EXERCISE OBJECTIVE: Across the data below, state how many lines hold "zlib", and reply with nothing but that number.

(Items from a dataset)
● ● ● ● ●
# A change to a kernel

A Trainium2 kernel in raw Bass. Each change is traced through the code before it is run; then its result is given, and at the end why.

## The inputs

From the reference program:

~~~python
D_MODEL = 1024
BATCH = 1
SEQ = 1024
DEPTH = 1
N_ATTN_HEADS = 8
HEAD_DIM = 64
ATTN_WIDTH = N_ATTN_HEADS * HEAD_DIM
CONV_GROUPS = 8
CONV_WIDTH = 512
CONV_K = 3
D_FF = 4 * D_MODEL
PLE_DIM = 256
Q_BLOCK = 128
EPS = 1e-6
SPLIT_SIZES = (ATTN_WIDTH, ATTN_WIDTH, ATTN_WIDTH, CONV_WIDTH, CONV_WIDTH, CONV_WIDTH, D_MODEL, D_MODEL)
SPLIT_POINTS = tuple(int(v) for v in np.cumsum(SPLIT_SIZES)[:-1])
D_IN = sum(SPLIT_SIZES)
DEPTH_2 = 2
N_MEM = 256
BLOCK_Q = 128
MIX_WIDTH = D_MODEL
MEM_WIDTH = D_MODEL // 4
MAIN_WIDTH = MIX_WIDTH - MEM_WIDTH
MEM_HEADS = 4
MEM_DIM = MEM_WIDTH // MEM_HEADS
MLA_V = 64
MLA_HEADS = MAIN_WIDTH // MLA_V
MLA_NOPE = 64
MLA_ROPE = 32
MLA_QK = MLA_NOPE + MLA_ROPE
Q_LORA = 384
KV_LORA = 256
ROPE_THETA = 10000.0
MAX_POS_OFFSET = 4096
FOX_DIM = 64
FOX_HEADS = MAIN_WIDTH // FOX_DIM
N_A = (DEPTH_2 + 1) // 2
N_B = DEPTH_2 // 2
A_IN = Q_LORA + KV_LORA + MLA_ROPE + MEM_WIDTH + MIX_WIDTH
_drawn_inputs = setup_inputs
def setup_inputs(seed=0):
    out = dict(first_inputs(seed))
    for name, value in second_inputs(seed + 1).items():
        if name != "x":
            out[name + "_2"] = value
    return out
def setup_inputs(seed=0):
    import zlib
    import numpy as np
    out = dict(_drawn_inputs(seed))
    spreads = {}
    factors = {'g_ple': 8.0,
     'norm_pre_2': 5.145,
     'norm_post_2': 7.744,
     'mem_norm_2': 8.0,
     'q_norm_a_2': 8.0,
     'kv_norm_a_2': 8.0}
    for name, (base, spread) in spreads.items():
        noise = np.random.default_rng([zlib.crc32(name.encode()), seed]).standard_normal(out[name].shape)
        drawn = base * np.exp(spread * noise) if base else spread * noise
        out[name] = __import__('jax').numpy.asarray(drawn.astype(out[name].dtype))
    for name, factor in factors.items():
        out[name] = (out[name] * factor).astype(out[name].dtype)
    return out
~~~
● ● ● ● ●
RESPONSE TO THIS EXERCISE: 2